═══ Exercise input
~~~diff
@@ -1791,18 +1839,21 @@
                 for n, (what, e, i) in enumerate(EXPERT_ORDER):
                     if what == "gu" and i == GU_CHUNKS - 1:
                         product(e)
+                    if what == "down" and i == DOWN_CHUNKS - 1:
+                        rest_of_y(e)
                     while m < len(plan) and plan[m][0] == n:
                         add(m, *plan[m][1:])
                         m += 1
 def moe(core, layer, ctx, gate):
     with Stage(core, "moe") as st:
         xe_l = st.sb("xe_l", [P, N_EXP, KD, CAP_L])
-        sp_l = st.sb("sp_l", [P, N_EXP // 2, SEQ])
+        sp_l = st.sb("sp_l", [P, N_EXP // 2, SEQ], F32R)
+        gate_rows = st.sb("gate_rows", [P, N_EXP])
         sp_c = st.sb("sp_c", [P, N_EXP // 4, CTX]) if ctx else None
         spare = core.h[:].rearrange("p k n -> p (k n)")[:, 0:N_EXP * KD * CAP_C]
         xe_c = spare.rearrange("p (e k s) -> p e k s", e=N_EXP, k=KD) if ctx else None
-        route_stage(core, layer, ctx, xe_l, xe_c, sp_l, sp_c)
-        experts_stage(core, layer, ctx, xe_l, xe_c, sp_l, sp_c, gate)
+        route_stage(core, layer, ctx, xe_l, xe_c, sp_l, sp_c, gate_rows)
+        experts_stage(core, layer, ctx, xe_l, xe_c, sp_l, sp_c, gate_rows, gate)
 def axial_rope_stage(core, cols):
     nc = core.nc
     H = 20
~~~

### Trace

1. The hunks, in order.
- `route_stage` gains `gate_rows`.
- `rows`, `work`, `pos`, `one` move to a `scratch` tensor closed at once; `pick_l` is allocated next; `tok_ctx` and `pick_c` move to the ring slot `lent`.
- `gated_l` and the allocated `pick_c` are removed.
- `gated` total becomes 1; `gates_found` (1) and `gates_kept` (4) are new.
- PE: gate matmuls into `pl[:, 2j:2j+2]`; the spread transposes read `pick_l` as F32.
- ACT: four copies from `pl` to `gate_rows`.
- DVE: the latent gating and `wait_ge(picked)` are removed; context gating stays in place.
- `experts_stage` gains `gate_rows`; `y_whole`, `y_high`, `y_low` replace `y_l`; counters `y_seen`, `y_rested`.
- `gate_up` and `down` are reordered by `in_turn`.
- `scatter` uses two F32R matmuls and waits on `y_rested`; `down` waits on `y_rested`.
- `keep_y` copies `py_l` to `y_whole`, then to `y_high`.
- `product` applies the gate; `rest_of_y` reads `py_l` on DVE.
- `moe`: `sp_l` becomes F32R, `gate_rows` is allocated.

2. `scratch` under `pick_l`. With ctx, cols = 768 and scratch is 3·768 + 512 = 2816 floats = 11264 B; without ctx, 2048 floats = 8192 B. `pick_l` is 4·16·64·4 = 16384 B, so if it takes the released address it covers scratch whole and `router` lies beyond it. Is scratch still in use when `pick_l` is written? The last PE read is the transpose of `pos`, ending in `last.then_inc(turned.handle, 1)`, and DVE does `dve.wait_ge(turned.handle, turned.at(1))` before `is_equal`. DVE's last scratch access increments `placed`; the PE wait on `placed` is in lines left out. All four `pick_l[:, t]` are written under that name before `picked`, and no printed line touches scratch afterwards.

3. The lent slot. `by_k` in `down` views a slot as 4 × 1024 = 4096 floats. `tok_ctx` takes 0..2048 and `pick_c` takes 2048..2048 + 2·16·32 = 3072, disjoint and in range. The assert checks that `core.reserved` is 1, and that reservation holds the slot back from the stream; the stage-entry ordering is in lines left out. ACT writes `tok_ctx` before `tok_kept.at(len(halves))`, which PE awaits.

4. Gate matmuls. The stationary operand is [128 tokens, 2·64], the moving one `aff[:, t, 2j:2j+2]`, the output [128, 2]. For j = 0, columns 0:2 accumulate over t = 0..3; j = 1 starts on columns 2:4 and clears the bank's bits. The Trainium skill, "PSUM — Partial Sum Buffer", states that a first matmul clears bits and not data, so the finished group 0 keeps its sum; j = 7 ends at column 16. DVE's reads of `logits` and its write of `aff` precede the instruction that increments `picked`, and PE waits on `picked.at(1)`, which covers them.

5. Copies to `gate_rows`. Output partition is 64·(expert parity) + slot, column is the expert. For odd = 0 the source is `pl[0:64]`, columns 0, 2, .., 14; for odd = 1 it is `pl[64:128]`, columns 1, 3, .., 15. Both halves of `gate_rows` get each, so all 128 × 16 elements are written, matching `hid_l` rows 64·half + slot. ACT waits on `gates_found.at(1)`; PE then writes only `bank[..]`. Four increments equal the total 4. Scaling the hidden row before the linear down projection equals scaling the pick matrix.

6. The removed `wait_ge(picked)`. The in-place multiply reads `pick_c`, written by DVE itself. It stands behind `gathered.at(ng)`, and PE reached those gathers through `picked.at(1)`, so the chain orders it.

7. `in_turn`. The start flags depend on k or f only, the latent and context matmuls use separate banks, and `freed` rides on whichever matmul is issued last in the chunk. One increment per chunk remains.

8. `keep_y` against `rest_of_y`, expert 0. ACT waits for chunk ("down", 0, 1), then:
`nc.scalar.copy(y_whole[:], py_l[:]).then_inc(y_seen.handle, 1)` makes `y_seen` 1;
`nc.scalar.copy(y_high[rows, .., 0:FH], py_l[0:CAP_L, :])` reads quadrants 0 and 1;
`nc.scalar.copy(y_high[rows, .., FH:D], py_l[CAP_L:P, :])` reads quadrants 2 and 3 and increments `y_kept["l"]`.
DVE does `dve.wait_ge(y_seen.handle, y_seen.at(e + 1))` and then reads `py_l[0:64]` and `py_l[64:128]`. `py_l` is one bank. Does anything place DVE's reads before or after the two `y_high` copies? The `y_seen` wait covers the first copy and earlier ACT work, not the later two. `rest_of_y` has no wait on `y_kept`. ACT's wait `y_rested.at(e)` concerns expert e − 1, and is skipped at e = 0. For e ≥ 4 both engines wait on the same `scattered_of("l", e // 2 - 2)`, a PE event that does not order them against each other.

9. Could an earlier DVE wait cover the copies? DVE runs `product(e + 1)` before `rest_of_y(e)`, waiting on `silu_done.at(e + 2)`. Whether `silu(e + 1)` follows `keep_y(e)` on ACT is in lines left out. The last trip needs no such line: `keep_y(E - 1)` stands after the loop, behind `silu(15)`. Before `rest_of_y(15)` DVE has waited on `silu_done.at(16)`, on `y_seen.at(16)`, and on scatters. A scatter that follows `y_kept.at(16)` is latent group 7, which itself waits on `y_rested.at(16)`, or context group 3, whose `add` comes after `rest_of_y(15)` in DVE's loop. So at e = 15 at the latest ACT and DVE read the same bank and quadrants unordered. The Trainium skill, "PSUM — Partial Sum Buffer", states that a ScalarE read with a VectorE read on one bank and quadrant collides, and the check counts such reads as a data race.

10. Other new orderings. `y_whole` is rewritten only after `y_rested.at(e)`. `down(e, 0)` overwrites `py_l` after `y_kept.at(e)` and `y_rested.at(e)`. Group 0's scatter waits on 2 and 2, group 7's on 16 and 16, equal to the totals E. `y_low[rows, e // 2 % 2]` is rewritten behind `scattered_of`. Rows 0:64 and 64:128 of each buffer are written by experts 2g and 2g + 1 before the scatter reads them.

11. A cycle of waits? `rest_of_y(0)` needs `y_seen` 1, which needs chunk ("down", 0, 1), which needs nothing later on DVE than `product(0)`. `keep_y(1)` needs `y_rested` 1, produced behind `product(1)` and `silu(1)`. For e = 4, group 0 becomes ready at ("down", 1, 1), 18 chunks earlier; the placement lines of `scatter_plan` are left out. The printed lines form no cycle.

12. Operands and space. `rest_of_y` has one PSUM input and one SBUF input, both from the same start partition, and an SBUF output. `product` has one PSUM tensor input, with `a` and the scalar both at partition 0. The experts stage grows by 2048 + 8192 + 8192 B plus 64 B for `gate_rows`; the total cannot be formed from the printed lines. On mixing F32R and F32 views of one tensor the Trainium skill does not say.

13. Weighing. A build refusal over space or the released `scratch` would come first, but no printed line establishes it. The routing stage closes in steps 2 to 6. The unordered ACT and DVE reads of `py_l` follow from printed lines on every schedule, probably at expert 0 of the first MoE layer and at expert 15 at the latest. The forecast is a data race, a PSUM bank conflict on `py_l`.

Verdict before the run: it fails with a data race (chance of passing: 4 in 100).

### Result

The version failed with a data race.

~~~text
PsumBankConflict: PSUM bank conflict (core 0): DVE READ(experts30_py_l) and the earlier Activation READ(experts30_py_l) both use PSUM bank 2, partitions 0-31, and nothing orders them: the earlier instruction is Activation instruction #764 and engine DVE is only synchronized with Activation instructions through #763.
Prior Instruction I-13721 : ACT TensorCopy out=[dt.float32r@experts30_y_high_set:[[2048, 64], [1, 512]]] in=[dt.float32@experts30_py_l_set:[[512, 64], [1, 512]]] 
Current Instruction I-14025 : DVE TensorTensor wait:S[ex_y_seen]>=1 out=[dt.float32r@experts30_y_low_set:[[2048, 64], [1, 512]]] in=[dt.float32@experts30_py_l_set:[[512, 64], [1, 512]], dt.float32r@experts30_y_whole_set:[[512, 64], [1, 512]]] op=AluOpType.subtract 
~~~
══════
Go through the material above and output exactly the lines from the one containing "6. The removed" through the one containing "reads quadrants 2".

6. The removed `wait_ge(picked)`. The in-place multiply reads `pick_c`, written by DVE itself. It stands behind `gathered.at(ng)`, and PE reached those gathers through `picked.at(1)`, so the chain orders it.

7. `in_turn`. The start flags depend on k or f only, the latent and context matmuls use separate banks, and `freed` rides on whichever matmul is issued last in the chunk. One increment per chunk remains.

8. `keep_y` against `rest_of_y`, expert 0. ACT waits for chunk ("down", 0, 1), then:
`nc.scalar.copy(y_whole[:], py_l[:]).then_inc(y_seen.handle, 1)` makes `y_seen` 1;
`nc.scalar.copy(y_high[rows, .., 0:FH], py_l[0:CAP_L, :])` reads quadrants 0 and 1;
`nc.scalar.copy(y_high[rows, .., FH:D], py_l[CAP_L:P, :])` reads quadrants 2 and 3 and increments `y_kept["l"]`.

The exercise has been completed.